> **PROBLEM STATEMENT**
From the records below, copy every line that contains the word "three".

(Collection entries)
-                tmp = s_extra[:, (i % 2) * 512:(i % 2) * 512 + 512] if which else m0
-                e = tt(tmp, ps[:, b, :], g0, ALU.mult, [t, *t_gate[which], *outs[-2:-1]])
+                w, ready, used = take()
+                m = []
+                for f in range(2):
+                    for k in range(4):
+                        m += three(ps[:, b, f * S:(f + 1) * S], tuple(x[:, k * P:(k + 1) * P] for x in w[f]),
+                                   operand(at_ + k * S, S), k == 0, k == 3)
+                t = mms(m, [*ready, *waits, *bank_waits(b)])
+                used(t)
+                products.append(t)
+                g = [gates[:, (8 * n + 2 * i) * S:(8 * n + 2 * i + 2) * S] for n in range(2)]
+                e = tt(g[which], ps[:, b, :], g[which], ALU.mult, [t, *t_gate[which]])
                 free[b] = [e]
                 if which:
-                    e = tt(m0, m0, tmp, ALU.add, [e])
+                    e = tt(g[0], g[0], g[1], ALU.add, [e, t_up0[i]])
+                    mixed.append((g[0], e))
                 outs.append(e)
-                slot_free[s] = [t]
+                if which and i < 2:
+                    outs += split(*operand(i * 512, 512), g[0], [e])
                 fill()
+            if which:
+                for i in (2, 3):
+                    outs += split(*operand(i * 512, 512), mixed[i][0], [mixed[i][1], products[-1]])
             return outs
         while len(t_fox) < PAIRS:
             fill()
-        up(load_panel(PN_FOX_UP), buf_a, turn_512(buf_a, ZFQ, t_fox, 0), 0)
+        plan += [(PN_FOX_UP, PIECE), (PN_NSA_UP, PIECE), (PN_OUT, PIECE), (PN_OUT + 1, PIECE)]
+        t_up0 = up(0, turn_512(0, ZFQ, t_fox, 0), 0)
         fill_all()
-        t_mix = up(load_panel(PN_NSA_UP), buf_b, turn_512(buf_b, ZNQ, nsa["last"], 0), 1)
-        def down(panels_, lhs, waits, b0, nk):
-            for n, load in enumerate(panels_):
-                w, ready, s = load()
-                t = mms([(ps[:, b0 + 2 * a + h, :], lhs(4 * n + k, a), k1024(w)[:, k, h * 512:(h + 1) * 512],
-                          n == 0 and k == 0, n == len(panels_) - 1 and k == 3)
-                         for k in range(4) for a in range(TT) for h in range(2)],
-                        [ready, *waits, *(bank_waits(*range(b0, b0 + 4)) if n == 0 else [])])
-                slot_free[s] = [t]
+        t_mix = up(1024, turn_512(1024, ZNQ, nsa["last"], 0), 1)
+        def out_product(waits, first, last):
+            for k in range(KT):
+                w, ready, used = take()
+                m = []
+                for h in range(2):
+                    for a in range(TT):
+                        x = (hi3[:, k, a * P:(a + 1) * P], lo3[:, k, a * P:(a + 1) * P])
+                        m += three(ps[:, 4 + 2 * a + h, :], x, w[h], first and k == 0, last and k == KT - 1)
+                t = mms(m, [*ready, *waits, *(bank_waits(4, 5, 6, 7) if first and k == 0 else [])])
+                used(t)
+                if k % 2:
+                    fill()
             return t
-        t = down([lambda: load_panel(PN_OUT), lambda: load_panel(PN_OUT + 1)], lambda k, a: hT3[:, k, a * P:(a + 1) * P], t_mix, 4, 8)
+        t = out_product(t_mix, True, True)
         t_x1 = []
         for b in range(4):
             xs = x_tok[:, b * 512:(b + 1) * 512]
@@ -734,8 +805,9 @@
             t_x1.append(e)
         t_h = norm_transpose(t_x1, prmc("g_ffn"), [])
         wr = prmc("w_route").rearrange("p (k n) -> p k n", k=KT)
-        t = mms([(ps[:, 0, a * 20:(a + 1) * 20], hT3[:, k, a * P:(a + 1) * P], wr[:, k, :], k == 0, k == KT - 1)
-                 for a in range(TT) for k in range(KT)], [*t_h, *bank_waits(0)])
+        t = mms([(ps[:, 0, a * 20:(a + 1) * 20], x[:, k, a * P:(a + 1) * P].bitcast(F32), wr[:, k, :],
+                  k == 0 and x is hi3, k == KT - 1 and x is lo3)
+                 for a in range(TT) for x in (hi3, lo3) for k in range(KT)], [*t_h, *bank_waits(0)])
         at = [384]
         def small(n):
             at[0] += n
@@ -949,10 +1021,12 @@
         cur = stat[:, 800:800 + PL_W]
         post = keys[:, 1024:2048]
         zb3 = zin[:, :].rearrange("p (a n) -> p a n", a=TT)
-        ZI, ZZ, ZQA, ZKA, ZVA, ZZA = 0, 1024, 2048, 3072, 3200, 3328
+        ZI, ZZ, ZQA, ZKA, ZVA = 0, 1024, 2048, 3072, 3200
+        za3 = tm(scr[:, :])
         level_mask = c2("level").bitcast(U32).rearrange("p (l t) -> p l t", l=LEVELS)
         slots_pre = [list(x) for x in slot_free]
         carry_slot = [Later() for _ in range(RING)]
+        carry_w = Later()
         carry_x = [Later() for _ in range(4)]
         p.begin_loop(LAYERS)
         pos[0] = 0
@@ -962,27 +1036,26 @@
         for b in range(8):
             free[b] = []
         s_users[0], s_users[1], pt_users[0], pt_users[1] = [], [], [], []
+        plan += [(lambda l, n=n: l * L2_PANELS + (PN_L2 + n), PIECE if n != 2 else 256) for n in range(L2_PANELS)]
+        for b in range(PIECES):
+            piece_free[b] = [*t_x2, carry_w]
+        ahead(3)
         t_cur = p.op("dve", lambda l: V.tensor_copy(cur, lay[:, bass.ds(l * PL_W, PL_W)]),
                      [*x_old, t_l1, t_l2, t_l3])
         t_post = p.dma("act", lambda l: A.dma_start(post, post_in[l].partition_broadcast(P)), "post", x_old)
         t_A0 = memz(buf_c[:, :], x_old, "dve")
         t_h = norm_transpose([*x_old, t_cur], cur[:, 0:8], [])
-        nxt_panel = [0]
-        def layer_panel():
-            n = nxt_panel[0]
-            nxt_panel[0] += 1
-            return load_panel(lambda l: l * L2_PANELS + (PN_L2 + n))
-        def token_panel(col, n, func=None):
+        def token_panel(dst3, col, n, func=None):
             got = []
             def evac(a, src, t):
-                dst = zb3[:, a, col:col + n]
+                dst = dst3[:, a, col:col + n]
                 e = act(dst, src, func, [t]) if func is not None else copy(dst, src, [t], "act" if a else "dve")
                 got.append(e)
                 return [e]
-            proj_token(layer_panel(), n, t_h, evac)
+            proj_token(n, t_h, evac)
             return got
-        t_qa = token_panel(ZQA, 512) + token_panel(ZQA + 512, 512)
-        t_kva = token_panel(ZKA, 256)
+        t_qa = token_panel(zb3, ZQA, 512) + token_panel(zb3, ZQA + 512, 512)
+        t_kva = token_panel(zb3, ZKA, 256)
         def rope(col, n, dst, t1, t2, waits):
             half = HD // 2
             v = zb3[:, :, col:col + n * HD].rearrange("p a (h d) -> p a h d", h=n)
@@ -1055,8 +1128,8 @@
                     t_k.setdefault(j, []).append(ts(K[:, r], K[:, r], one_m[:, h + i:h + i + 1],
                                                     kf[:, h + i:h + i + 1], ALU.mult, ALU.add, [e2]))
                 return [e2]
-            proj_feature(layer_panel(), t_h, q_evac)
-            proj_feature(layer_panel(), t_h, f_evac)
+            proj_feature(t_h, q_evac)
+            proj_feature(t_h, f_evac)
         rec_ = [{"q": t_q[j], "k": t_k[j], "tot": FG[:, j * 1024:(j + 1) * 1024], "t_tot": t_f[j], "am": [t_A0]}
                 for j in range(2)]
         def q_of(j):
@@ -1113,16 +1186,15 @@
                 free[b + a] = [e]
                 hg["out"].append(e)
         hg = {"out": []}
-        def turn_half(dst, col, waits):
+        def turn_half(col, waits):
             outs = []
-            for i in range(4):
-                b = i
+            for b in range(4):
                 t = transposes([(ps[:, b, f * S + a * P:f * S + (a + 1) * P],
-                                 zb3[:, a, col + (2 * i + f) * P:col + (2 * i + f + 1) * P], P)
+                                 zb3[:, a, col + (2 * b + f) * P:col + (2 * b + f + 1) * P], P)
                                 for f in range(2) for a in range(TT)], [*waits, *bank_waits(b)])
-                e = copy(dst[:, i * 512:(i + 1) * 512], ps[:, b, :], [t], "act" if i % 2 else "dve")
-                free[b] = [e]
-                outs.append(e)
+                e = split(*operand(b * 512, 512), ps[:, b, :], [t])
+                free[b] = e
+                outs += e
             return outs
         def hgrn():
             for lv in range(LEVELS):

> **SOLUTION**
+                        m += three(ps[:, b, f * S:(f + 1) * S], tuple(x[:, k * P:(k + 1) * P] for x in w[f]),
+                        m += three(ps[:, 4 + 2 * a + h, :], x, w[h], first and k == 0, last and k == KT - 1)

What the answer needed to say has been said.